Dataset records
((

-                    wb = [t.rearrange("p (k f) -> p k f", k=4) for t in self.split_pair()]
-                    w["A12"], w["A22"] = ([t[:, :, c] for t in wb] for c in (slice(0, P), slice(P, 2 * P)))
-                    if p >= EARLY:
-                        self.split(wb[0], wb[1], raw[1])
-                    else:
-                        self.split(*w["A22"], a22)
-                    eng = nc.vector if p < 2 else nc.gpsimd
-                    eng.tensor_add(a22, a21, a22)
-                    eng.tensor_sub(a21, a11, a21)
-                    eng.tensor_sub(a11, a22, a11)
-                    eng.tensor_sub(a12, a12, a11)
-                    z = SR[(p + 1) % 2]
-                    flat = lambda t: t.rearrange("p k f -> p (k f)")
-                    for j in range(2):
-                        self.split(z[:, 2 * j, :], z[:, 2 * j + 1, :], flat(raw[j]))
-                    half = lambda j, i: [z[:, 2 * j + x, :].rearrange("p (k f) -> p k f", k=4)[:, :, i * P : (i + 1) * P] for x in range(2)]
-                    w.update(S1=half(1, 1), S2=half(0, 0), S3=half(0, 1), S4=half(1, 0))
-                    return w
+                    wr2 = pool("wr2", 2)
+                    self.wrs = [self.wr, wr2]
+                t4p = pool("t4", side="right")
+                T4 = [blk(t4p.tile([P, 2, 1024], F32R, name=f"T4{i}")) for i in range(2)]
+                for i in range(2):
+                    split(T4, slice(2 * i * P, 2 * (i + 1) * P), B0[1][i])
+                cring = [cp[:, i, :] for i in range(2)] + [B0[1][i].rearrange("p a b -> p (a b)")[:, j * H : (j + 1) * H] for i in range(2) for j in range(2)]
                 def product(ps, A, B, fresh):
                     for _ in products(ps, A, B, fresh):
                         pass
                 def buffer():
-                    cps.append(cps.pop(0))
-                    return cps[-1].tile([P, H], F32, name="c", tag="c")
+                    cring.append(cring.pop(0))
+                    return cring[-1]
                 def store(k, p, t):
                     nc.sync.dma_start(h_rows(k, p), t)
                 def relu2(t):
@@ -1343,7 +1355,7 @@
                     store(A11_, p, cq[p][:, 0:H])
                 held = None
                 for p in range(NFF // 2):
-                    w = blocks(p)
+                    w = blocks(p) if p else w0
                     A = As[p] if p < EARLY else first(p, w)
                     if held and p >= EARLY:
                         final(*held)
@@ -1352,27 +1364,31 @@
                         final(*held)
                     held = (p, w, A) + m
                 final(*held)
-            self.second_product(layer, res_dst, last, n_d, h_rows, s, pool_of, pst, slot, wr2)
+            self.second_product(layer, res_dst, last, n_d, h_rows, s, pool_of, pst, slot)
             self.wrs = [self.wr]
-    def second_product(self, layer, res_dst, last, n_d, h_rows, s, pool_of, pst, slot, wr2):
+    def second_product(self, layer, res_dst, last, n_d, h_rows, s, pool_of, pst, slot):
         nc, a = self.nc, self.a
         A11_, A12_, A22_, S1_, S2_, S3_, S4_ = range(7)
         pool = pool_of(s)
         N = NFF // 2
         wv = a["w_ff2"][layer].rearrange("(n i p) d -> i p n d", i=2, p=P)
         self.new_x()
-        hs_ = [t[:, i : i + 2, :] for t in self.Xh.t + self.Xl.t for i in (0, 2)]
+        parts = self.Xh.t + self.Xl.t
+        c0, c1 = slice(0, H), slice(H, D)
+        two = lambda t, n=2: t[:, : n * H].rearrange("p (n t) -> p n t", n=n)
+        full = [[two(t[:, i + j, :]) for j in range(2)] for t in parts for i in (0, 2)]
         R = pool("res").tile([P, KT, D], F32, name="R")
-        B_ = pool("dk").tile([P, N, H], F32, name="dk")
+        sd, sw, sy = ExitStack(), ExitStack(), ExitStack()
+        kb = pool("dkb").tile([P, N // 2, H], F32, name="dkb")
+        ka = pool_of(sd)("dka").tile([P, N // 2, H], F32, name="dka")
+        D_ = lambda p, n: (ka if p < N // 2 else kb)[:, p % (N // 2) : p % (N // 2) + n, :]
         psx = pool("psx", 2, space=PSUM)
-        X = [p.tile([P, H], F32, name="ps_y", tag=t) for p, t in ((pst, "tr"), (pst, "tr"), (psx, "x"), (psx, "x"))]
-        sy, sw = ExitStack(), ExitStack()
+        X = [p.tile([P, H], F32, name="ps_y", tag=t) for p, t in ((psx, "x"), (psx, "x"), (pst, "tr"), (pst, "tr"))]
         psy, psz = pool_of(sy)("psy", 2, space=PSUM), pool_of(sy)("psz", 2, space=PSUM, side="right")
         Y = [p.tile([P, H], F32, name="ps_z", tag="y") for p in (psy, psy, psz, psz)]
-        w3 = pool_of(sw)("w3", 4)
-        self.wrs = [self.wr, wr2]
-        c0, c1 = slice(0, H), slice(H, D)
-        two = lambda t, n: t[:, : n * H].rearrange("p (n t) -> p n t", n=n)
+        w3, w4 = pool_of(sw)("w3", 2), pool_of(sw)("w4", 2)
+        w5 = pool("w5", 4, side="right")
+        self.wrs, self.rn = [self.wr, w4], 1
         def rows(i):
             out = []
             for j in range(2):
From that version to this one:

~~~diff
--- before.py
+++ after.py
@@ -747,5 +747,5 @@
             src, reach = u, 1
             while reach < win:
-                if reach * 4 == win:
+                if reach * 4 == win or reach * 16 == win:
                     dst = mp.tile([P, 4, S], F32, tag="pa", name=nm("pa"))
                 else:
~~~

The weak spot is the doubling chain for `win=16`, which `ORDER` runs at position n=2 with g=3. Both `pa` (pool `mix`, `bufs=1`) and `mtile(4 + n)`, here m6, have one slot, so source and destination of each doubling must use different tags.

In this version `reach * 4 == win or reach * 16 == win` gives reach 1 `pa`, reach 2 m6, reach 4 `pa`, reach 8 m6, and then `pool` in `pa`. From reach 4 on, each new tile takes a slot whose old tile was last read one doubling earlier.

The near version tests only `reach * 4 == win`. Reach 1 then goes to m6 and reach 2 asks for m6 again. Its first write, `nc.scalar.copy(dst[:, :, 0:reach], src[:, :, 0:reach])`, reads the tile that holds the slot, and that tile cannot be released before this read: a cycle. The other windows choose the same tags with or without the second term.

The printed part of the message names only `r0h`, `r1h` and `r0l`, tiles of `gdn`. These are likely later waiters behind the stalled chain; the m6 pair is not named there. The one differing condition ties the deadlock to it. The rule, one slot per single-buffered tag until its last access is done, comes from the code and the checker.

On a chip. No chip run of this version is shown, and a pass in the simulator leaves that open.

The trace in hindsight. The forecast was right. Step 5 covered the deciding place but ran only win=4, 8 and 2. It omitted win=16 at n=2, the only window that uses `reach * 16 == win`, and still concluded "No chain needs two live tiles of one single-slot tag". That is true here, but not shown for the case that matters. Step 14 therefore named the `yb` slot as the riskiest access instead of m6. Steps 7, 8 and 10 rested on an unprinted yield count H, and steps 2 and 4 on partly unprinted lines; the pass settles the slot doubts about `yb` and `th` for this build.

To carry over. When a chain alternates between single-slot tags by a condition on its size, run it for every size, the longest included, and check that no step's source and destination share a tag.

))

§ **Directions for this task**
Throughout the data above, report every line that contains the string "ExitStack".

§ **Response to the task**
+        sd, sw, sy = ExitStack(), ExitStack(), ExitStack()
-        sy, sw = ExitStack(), ExitStack()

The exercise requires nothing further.